→ **Exercise**:
Give again, word for word, every line in the entries below from the line with "The version failed with a data race." up to and including the line with "Prior Instruction I-3907", and no other line.

Information provided: Begin

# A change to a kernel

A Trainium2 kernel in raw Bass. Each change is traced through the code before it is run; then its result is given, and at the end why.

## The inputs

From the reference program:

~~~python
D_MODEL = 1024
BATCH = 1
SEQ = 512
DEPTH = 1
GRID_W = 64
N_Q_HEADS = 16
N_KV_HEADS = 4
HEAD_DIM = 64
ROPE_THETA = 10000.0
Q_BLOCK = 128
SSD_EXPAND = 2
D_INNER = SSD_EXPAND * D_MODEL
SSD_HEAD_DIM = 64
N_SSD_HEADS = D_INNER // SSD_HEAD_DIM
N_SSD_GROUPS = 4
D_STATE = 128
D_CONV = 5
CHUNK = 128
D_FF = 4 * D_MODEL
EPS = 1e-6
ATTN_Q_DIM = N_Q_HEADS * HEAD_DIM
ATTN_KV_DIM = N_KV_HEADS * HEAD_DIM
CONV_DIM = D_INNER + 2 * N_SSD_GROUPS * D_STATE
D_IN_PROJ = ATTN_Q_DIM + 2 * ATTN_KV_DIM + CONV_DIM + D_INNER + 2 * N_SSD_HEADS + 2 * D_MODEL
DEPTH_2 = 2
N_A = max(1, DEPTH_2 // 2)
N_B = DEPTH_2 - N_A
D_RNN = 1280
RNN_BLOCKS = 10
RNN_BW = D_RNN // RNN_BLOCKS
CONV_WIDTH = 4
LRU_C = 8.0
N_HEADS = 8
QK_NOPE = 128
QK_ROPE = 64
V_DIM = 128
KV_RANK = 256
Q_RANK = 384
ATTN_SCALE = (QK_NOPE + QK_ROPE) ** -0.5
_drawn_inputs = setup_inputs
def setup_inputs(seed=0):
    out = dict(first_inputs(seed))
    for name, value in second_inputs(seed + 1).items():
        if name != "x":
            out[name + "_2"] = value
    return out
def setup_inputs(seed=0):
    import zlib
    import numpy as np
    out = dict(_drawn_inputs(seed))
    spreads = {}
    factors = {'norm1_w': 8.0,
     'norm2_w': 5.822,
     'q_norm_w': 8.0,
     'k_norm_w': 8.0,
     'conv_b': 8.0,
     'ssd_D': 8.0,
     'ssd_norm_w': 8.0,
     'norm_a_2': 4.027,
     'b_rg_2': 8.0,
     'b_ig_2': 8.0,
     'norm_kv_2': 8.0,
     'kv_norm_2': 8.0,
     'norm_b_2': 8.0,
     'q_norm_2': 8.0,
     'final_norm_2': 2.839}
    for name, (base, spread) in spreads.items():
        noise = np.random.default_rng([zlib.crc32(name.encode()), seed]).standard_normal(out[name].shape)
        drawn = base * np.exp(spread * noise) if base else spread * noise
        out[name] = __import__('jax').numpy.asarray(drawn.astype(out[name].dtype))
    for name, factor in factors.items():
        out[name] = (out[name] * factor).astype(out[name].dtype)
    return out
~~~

Information provided: End
Information provided: Begin

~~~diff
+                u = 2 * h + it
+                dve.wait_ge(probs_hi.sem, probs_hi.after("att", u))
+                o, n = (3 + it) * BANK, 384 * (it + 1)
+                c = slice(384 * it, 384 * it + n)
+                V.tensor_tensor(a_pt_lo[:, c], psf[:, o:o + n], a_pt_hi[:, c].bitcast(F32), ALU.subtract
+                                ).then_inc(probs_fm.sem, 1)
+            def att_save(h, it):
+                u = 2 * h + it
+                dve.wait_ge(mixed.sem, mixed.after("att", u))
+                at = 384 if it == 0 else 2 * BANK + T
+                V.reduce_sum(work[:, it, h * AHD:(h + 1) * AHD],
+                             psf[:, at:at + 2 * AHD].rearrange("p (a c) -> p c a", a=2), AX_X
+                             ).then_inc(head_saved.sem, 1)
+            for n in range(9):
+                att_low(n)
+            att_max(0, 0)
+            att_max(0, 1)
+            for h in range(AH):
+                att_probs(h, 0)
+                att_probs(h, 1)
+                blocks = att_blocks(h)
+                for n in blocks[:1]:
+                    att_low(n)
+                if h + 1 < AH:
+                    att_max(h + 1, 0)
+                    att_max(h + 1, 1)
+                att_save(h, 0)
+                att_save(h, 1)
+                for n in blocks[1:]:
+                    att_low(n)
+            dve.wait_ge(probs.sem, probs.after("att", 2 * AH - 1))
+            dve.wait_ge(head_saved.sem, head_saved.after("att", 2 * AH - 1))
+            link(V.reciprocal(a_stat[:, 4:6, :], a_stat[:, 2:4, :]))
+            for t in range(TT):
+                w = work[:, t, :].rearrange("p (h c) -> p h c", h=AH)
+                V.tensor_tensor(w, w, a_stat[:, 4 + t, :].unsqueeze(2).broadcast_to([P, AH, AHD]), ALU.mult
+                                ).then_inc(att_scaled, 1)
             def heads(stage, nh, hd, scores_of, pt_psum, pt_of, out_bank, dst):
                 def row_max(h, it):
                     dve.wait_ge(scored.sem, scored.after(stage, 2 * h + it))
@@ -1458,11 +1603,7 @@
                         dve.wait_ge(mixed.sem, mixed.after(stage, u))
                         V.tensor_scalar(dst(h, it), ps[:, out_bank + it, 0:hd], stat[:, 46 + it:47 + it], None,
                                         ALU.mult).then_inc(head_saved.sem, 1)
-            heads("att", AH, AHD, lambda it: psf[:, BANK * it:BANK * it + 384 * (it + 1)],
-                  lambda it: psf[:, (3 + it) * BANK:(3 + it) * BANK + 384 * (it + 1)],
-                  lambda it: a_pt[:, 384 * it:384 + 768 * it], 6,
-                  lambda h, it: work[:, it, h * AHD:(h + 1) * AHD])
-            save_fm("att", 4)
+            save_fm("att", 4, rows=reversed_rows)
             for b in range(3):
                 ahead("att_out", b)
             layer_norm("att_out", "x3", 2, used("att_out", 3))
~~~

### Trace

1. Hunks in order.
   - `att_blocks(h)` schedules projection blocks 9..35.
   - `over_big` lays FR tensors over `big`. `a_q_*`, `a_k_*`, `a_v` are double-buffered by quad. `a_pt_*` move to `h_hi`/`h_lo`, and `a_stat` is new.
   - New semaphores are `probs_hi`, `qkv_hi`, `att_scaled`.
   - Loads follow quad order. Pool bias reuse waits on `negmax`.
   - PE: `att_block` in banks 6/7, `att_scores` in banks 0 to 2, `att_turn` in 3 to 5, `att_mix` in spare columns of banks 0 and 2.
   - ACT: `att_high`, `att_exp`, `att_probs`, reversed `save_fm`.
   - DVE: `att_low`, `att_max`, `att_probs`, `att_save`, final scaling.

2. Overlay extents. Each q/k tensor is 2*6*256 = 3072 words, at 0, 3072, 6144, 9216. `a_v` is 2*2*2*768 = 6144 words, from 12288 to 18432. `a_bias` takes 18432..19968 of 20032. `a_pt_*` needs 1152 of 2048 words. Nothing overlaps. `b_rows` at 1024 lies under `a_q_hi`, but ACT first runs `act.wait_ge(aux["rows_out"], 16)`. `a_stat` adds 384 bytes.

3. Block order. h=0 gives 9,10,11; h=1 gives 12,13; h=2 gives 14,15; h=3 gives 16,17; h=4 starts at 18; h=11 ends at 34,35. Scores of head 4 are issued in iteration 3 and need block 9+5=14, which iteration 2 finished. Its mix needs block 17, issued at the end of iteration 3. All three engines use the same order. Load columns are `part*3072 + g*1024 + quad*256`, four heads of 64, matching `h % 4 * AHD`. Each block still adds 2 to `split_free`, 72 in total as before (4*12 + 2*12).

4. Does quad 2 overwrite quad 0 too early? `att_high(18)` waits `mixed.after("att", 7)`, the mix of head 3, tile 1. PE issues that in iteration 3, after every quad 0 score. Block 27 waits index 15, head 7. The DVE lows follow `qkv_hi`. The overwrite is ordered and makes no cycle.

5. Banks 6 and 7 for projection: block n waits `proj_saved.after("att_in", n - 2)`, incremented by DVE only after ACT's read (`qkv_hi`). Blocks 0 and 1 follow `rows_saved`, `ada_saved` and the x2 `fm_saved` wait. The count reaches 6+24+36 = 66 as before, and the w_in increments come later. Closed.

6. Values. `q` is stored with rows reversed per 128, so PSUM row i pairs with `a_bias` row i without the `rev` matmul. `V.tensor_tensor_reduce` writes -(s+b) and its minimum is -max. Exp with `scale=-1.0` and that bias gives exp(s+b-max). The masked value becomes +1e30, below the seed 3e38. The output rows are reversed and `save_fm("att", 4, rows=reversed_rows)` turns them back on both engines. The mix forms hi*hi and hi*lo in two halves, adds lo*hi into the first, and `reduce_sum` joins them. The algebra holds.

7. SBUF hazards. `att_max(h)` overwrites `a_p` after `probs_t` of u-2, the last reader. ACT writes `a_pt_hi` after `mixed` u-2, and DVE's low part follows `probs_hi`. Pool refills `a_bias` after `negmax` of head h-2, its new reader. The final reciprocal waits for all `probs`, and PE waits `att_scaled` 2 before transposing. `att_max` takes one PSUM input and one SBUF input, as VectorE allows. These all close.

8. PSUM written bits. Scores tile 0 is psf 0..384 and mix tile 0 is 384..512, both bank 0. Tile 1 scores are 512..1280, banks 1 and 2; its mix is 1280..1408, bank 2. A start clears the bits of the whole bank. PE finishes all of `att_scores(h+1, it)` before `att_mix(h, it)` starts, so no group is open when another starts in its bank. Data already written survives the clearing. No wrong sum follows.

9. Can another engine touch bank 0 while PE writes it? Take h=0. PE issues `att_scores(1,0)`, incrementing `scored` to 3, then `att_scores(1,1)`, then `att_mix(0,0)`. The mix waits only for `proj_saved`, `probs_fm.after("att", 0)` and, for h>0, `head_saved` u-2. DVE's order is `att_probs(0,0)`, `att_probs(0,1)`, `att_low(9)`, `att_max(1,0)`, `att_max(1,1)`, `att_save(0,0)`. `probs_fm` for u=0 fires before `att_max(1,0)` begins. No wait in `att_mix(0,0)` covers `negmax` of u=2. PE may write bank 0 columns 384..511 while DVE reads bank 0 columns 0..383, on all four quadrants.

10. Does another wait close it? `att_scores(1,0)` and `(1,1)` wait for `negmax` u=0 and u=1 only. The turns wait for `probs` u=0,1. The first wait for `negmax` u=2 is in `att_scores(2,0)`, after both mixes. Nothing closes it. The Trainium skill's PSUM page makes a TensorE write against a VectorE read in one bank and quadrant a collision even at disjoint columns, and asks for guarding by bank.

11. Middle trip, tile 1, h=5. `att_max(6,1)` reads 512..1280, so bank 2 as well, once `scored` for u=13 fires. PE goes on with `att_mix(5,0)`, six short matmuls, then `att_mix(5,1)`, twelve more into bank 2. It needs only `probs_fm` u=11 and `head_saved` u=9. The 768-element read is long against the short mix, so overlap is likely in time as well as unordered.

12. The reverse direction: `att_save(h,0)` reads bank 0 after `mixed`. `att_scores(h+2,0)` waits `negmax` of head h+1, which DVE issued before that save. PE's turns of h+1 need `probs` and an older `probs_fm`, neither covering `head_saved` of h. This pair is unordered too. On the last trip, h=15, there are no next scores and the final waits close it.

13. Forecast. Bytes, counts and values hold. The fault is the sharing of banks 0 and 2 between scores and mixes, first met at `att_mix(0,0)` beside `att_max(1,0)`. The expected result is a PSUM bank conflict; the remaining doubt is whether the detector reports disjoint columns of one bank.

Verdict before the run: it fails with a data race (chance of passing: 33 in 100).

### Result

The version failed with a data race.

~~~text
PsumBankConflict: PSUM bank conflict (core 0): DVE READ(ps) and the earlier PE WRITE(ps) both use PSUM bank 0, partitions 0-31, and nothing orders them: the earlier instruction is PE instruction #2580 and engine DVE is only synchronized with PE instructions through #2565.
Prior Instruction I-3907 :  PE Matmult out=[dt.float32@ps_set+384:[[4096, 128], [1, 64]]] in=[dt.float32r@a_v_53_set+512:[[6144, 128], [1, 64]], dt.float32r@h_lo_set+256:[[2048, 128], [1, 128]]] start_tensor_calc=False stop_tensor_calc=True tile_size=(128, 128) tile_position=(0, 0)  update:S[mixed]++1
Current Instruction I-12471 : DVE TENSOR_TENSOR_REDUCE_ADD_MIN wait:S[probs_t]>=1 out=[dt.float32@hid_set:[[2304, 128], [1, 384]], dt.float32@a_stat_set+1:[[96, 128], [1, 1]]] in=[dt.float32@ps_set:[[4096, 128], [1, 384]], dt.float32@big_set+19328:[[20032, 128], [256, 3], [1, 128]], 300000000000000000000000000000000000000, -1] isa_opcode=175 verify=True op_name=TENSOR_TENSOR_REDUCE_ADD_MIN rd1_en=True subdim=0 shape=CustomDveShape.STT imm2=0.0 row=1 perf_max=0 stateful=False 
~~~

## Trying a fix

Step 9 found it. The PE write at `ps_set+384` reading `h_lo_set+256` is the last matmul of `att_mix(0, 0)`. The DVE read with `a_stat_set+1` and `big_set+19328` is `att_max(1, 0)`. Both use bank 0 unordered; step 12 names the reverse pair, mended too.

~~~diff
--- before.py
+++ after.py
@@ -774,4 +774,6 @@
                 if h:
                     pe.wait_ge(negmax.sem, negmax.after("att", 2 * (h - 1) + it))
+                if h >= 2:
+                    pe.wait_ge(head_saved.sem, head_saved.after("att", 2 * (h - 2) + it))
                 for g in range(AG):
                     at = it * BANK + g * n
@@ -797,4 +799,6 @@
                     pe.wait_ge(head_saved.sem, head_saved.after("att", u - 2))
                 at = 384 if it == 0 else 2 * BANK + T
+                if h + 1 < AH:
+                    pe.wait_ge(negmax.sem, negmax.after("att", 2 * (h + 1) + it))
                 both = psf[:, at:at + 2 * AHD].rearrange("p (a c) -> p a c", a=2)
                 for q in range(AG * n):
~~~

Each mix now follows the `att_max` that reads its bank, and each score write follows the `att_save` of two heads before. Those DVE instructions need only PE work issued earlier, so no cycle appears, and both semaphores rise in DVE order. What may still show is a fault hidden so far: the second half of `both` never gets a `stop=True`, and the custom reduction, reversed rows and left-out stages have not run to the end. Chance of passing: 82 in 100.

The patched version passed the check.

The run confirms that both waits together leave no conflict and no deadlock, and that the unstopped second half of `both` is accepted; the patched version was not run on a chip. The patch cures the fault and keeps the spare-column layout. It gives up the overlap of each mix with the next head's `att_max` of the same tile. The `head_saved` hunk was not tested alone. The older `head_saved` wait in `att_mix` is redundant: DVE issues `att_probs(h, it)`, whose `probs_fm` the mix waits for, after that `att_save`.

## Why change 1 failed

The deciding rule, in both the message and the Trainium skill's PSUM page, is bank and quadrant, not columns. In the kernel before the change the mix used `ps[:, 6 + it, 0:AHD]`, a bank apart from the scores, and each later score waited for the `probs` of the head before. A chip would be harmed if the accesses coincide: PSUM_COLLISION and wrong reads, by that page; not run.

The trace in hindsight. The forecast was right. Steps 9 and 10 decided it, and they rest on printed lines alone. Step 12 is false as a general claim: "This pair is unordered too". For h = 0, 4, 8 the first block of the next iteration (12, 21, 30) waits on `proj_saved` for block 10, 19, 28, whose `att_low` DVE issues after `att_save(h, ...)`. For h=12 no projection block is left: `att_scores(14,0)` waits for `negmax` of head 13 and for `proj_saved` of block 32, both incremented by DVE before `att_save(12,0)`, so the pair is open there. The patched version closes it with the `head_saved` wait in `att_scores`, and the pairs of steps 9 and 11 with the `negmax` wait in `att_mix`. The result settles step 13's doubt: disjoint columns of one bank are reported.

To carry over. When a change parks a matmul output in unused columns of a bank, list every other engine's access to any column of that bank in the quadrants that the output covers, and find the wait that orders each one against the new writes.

Information provided: End

→ **Written reply**:
The version failed with a data race.

~~~text
PsumBankConflict: PSUM bank conflict (core 0): DVE READ(ps) and the earlier PE WRITE(ps) both use PSUM bank 0, partitions 0-31, and nothing orders them: the earlier instruction is PE instruction #2580 and engine DVE is only synchronized with PE instructions through #2565.
Prior Instruction I-3907 :  PE Matmult out=[dt.float32@ps_set+384:[[4096, 128], [1, 64]]] in=[dt.float32r@a_v_53_set+512:[[6144, 128], [1, 64]], dt.float32r@h_lo_set+256:[[2048, 128], [1, 128]]] start_tensor_calc=False stop_tensor_calc=True tile_size=(128, 128) tile_position=(0, 0)  update:S[mixed]++1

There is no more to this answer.